| REQUIRED WORK |
Give back exactly the lines of the entries below from the line with "- Without line 840, ACT" to the line with "The review was", inclusive, and only those.
*** RECORDED INFORMATION Section Begins ***
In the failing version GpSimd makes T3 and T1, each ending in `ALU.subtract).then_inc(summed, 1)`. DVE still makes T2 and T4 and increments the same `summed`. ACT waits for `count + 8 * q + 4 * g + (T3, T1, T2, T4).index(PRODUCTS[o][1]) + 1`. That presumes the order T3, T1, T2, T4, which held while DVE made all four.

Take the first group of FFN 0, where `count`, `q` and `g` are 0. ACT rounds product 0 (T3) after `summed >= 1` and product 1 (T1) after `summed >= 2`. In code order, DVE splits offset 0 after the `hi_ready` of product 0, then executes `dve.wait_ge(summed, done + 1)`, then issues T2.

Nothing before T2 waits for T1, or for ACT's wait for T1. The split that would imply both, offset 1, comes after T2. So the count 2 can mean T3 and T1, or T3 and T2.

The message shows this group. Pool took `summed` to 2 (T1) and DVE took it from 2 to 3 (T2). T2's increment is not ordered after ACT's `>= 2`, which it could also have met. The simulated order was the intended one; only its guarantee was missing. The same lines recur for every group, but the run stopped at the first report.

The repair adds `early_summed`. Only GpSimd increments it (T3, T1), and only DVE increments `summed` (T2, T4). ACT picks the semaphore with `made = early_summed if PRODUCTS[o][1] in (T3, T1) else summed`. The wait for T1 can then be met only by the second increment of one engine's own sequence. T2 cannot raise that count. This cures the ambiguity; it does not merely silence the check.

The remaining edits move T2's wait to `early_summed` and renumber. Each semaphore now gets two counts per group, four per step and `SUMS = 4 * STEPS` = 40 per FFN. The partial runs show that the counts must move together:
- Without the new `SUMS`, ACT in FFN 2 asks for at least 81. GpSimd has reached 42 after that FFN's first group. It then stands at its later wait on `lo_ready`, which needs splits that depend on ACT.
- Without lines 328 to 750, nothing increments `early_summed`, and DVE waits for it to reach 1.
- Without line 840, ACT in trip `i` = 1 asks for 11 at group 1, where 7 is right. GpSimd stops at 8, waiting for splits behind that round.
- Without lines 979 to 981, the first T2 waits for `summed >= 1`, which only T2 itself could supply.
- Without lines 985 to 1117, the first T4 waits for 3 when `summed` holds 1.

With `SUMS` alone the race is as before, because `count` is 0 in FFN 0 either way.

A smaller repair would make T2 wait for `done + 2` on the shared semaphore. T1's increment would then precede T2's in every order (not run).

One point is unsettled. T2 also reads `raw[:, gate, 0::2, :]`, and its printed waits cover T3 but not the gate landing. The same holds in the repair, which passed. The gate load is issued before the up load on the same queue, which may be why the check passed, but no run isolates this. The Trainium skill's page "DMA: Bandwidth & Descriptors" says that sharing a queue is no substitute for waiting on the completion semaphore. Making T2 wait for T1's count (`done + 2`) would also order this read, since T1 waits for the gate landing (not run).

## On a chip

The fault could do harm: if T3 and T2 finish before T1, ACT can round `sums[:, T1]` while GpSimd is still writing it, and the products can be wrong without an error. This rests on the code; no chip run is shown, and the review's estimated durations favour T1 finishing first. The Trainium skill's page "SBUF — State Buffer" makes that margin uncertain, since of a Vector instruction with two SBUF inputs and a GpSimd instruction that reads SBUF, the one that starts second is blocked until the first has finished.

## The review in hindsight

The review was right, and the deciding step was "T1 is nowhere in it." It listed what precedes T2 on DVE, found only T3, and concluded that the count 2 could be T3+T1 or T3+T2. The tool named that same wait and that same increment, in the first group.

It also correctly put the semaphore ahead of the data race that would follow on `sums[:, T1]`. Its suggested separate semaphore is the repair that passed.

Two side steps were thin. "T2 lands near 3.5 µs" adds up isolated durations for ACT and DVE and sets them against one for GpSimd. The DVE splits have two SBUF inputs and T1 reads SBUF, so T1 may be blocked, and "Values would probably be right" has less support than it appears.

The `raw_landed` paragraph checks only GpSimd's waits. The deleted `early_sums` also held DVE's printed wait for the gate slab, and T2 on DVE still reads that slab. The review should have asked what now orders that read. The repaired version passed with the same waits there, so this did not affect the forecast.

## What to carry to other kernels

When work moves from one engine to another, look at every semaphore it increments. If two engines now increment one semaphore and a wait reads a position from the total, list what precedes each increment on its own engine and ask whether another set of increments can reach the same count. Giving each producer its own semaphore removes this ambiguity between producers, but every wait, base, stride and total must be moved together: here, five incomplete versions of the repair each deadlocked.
*** RECORDED INFORMATION Section Ends ***
| REPLY TO THE EXERCISE |
- Without line 840, ACT in trip `i` = 1 asks for 11 at group 1, where 7 is right. GpSimd stops at 8, waiting for splits behind that round.
- Without lines 979 to 981, the first T2 waits for `summed >= 1`, which only T2 itself could supply.
- Without lines 985 to 1117, the first T4 waits for 3 when `summed` holds 1.

With `SUMS` alone the race is as before, because `count` is 0 in FFN 0 either way.

A smaller repair would make T2 wait for `done + 2` on the shared semaphore. T1's increment would then precede T2's in every order (not run).

One point is unsettled. T2 also reads `raw[:, gate, 0::2, :]`, and its printed waits cover T3 but not the gate landing. The same holds in the repair, which passed. The gate load is issued before the up load on the same queue, which may be why the check passed, but no run isolates this. The Trainium skill's page "DMA: Bandwidth & Descriptors" says that sharing a queue is no substitute for waiting on the completion semaphore. Making T2 wait for T1's count (`done + 2`) would also order this read, since T1 waits for the gate landing (not run).

## On a chip

The fault could do harm: if T3 and T2 finish before T1, ACT can round `sums[:, T1]` while GpSimd is still writing it, and the products can be wrong without an error. This rests on the code; no chip run is shown, and the review's estimated durations favour T1 finishing first. The Trainium skill's page "SBUF — State Buffer" makes that margin uncertain, since of a Vector instruction with two SBUF inputs and a GpSimd instruction that reads SBUF, the one that starts second is blocked until the first has finished.

## The review in hindsight

The review was right, and the deciding step was "T1 is nowhere in it." It listed what precedes T2 on DVE, found only T3, and concluded that the count 2 could be T3+T1 or T3+T2. The tool named that same wait and that same increment, in the first group.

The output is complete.